**MATERIAL FOR THIS TASK**
☆ ☆ ☆ ☆

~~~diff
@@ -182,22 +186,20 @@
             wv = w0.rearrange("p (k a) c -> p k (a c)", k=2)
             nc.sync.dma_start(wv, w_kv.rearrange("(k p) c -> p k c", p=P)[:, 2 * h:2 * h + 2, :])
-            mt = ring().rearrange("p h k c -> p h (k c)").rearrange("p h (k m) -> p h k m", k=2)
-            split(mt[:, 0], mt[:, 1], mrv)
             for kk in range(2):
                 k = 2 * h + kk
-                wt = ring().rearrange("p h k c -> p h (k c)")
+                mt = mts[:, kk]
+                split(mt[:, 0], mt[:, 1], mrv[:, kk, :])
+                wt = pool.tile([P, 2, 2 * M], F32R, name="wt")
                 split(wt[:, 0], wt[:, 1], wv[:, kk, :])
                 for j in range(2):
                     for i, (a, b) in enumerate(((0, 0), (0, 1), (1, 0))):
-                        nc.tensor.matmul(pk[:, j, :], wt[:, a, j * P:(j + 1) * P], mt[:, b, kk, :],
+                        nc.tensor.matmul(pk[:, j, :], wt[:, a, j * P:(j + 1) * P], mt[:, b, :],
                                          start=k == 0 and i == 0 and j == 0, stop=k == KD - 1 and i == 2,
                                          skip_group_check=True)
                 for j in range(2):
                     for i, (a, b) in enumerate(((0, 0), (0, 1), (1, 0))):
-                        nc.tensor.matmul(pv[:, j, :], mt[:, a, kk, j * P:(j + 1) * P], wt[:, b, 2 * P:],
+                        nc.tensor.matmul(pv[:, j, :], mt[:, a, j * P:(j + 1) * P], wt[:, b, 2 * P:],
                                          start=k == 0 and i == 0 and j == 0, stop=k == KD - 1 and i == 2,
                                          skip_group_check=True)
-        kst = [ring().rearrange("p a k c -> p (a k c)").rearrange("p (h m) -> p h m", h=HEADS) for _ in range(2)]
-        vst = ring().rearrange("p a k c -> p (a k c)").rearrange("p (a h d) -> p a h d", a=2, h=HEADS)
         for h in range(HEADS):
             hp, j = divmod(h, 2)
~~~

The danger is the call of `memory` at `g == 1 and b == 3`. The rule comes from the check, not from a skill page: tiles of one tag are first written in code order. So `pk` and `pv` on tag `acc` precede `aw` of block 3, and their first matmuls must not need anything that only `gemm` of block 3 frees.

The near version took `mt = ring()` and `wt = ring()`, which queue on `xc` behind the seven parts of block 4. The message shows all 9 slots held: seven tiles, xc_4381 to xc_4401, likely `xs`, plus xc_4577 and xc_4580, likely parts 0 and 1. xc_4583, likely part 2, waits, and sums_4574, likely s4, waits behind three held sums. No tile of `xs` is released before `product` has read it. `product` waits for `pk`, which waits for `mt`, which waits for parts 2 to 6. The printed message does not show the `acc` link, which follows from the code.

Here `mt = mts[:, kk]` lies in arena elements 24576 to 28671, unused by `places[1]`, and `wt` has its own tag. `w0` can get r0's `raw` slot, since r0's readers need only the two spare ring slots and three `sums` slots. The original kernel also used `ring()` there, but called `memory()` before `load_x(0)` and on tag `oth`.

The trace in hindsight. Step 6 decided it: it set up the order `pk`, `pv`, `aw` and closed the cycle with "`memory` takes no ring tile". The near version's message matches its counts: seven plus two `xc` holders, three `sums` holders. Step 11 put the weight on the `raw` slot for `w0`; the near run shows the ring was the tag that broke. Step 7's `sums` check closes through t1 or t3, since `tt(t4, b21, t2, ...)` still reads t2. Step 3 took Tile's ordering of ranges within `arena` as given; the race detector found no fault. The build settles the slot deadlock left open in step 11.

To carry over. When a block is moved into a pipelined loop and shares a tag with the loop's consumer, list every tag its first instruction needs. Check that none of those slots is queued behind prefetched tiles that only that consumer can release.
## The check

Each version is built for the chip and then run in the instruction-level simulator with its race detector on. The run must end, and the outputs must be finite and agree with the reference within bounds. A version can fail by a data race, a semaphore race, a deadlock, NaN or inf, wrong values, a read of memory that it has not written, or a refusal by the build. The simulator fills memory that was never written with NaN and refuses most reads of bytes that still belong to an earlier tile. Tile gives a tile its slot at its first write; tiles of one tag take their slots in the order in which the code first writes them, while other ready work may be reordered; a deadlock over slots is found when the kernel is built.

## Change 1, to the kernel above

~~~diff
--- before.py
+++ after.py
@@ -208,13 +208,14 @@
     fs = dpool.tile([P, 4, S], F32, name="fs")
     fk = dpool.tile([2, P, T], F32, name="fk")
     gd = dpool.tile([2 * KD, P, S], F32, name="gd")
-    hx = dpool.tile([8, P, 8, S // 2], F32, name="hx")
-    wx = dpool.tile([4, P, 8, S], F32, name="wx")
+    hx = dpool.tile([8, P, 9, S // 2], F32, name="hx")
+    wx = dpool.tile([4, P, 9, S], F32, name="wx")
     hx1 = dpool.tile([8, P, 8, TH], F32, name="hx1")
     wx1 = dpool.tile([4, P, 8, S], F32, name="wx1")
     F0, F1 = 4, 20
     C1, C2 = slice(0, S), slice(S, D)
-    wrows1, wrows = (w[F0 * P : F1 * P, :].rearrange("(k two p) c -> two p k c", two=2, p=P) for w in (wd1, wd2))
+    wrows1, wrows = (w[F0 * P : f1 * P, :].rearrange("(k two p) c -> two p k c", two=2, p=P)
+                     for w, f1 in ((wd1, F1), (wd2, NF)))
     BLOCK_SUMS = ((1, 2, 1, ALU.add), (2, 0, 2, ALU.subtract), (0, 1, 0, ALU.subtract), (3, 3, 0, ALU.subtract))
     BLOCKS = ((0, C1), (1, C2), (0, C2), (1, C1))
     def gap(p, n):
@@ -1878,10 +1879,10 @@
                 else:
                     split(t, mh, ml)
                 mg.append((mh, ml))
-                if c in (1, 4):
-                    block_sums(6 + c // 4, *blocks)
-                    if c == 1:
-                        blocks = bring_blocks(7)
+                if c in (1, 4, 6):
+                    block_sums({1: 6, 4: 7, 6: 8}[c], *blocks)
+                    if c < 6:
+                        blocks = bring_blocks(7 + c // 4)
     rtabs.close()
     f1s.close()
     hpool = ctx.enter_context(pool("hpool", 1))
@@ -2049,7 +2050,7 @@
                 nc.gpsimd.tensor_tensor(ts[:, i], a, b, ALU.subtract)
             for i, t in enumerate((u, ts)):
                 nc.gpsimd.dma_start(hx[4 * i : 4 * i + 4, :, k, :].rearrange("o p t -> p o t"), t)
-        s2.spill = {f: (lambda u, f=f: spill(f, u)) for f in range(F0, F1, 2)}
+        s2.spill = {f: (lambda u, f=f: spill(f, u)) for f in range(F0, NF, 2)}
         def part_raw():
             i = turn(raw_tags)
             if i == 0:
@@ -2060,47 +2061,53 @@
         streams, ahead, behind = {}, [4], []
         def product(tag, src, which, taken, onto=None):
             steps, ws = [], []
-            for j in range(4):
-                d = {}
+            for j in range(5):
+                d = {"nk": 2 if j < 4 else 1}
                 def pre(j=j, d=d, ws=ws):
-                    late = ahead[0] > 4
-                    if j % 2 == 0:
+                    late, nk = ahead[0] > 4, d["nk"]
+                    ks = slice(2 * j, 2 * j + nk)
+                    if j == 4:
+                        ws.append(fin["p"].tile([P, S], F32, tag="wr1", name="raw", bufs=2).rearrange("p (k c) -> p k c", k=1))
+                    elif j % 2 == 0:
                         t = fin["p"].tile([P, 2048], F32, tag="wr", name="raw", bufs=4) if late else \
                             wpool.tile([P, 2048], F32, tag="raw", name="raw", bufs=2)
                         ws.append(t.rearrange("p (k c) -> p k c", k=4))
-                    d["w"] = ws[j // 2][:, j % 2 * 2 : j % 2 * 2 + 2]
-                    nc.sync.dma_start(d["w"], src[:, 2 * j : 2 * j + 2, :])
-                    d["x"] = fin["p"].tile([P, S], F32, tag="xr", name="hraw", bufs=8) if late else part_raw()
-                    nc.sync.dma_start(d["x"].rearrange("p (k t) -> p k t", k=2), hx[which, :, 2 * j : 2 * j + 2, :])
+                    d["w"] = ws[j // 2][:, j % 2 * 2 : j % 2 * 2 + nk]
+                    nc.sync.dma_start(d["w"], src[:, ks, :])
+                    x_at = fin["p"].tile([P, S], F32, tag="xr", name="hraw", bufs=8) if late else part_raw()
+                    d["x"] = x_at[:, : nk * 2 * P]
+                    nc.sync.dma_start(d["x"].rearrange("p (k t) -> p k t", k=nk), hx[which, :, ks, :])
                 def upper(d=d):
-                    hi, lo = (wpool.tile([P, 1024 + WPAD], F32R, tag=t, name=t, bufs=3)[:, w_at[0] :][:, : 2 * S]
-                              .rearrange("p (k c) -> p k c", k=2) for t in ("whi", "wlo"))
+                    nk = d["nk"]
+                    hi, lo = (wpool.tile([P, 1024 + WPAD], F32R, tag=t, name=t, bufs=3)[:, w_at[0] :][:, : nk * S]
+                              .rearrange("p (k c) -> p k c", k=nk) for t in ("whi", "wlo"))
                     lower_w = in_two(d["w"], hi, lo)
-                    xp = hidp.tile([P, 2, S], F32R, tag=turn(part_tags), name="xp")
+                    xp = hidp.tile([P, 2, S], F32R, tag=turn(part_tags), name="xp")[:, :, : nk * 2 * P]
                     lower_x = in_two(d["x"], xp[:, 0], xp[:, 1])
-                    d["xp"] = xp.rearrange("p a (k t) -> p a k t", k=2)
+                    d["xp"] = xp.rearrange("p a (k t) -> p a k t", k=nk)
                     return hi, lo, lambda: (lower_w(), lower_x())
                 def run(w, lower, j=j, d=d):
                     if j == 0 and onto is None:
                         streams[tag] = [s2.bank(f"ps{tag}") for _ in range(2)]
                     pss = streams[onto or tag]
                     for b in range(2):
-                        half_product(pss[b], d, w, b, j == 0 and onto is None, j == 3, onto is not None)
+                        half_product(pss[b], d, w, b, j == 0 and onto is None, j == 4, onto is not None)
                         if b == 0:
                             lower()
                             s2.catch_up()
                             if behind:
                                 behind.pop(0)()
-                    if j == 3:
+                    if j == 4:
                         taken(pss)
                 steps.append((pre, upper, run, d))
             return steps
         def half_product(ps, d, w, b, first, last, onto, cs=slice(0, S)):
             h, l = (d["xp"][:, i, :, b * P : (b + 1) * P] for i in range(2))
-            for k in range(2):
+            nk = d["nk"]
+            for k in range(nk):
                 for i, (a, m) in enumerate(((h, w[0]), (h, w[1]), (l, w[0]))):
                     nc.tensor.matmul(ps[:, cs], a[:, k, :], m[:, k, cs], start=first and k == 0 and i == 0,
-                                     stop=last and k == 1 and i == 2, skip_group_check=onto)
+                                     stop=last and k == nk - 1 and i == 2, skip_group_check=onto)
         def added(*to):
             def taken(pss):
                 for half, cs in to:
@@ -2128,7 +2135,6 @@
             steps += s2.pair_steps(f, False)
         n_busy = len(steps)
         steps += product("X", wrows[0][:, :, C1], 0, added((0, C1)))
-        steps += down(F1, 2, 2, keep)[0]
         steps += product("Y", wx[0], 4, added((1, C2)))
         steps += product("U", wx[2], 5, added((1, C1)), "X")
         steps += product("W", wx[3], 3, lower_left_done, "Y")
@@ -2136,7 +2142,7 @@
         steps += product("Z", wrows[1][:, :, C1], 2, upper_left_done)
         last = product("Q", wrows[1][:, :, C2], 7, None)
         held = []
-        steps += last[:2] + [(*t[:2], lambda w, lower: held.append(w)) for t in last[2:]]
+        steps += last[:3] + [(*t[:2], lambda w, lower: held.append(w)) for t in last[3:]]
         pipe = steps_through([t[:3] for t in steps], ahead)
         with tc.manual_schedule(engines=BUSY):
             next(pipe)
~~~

☆ ☆ ☆ ☆

**BRIEF**
Copy every line of the listing that includes the string "from".

**SOLUTION TO THE PROBLEM**
The danger is the call of `memory` at `g == 1 and b == 3`. The rule comes from the check, not from a skill page: tiles of one tag are first written in code order. So `pk` and `pv` on tag `acc` precede `aw` of block 3, and their first matmuls must not need anything that only `gemm` of block 3 frees.
The near version took `mt = ring()` and `wt = ring()`, which queue on `xc` behind the seven parts of block 4. The message shows all 9 slots held: seven tiles, xc_4381 to xc_4401, likely `xs`, plus xc_4577 and xc_4580, likely parts 0 and 1. xc_4583, likely part 2, waits, and sums_4574, likely s4, waits behind three held sums. No tile of `xs` is released before `product` has read it. `product` waits for `pk`, which waits for `mt`, which waits for parts 2 to 6. The printed message does not show the `acc` link, which follows from the code.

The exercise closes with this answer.